*** Block opens ***

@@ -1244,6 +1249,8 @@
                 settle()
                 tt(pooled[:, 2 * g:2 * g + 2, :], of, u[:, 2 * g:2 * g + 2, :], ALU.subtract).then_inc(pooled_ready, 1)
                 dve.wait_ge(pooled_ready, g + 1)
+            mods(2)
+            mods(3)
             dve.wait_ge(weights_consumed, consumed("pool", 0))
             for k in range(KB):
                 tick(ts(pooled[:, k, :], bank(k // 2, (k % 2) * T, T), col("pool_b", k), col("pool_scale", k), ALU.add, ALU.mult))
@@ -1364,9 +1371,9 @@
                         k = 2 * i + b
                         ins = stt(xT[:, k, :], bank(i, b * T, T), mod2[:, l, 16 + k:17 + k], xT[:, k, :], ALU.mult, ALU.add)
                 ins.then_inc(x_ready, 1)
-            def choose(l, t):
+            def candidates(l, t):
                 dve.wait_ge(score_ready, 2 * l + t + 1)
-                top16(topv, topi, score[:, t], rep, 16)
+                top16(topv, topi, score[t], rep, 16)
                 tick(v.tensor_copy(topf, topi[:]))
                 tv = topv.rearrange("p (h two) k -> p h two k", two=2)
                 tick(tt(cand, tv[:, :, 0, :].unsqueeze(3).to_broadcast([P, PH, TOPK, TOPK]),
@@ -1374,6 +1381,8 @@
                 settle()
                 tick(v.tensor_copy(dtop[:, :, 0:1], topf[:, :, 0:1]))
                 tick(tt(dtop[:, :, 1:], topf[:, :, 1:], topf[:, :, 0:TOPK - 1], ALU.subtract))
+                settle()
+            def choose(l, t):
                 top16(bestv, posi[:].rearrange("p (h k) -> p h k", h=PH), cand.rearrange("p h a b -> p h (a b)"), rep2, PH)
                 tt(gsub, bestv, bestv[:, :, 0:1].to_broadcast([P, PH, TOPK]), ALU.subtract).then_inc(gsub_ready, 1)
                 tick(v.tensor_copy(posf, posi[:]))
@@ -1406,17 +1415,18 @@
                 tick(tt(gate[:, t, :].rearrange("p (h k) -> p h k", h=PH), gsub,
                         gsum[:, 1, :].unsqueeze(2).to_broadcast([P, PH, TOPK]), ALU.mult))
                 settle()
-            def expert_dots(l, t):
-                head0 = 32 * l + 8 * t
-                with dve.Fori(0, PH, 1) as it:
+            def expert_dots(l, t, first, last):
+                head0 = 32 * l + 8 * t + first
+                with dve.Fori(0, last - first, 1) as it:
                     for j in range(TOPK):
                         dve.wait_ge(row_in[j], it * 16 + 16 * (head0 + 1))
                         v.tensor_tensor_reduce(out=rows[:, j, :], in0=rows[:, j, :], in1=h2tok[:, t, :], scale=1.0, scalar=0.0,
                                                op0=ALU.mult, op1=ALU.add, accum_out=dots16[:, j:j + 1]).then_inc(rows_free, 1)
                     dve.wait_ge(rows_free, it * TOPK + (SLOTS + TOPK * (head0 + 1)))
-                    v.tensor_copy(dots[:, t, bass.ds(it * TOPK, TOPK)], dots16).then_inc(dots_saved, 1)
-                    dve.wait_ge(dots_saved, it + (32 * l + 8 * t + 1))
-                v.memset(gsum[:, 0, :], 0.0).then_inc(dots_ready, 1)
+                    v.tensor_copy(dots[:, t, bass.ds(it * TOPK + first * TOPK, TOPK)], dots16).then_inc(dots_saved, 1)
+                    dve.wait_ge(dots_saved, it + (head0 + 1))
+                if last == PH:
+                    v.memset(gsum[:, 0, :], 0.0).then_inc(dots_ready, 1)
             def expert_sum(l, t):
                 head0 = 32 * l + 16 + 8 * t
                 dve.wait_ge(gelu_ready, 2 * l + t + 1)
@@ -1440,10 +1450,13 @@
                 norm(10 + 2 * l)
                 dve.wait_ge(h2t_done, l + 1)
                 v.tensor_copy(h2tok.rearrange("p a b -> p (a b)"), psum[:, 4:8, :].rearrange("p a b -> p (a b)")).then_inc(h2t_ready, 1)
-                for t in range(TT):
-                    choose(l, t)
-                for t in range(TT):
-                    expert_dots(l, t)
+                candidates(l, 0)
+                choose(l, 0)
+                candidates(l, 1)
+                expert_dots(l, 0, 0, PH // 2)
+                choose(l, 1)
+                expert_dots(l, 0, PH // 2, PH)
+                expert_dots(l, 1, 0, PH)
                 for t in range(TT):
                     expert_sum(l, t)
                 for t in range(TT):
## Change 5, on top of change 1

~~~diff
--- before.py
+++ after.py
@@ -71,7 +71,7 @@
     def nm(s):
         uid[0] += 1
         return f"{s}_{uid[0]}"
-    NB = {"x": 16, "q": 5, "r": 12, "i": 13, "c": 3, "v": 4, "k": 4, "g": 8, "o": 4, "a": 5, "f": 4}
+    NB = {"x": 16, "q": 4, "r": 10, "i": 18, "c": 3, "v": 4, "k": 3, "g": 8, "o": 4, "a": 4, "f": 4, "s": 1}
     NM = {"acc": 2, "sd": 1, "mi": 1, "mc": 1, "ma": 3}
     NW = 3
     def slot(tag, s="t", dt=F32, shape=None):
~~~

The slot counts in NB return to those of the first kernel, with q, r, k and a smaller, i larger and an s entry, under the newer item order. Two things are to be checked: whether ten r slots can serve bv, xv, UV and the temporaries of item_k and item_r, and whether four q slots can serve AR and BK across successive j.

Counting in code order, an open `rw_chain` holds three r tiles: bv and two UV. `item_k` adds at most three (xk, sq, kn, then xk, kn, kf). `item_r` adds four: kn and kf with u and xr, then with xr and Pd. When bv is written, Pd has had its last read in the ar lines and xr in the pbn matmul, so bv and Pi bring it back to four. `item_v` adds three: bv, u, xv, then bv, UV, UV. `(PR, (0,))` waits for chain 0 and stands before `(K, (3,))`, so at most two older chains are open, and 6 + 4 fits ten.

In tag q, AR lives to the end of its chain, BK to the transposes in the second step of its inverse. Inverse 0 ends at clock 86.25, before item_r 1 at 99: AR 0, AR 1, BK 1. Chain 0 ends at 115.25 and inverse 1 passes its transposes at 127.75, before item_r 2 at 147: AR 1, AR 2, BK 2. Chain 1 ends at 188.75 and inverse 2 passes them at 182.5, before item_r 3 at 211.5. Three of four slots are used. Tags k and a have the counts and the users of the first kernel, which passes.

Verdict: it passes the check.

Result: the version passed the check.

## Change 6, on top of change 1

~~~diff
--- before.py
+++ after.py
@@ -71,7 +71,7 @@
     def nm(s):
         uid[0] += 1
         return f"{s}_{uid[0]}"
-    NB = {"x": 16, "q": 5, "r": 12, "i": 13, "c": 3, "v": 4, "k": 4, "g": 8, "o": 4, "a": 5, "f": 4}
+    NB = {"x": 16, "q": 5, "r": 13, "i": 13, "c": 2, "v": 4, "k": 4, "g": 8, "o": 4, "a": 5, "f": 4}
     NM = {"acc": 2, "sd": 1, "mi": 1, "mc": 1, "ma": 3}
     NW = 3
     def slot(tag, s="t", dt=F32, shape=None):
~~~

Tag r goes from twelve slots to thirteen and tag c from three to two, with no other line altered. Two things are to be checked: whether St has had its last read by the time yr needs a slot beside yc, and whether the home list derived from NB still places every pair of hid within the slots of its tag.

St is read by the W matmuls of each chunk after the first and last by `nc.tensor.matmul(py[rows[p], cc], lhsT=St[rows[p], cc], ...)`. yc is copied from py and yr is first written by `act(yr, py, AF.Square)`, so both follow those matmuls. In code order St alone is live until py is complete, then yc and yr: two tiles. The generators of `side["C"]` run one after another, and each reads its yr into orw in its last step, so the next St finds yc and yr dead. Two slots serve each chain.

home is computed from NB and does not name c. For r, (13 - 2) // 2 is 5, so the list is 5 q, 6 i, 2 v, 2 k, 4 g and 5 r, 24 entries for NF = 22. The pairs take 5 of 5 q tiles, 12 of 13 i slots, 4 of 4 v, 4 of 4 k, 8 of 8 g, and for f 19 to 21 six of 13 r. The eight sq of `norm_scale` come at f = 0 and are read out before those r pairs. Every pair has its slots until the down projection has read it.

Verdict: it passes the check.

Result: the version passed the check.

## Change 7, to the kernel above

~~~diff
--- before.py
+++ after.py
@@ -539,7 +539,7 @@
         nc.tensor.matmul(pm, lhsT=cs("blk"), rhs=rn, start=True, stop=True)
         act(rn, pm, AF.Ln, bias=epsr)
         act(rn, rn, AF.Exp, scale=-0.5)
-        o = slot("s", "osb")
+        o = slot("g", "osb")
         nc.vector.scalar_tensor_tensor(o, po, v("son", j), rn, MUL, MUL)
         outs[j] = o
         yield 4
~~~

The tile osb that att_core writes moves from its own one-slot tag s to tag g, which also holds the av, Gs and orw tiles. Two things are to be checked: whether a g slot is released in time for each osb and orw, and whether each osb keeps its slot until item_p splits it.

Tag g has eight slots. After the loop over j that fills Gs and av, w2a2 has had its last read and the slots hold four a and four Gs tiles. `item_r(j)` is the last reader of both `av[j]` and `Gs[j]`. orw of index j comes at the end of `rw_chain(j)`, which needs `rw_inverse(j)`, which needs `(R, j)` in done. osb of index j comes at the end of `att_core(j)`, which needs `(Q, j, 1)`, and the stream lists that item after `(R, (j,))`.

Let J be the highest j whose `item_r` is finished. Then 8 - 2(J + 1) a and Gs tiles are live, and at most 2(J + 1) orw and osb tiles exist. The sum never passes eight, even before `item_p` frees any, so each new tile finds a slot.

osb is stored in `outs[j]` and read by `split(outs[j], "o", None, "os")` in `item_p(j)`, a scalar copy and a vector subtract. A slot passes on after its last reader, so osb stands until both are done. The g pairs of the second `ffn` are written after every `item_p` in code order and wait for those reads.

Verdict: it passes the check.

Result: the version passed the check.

*** Block closes ***

• _Exercise description_: Return all lines of the data in which the string "gsum" appears.

• _Answer to this problem_:
                         gsum[:, 1, :].unsqueeze(2).to_broadcast([P, PH, TOPK]), ALU.mult))
-                v.memset(gsum[:, 0, :], 0.0).then_inc(dots_ready, 1)
+                    v.memset(gsum[:, 0, :], 0.0).then_inc(dots_ready, 1)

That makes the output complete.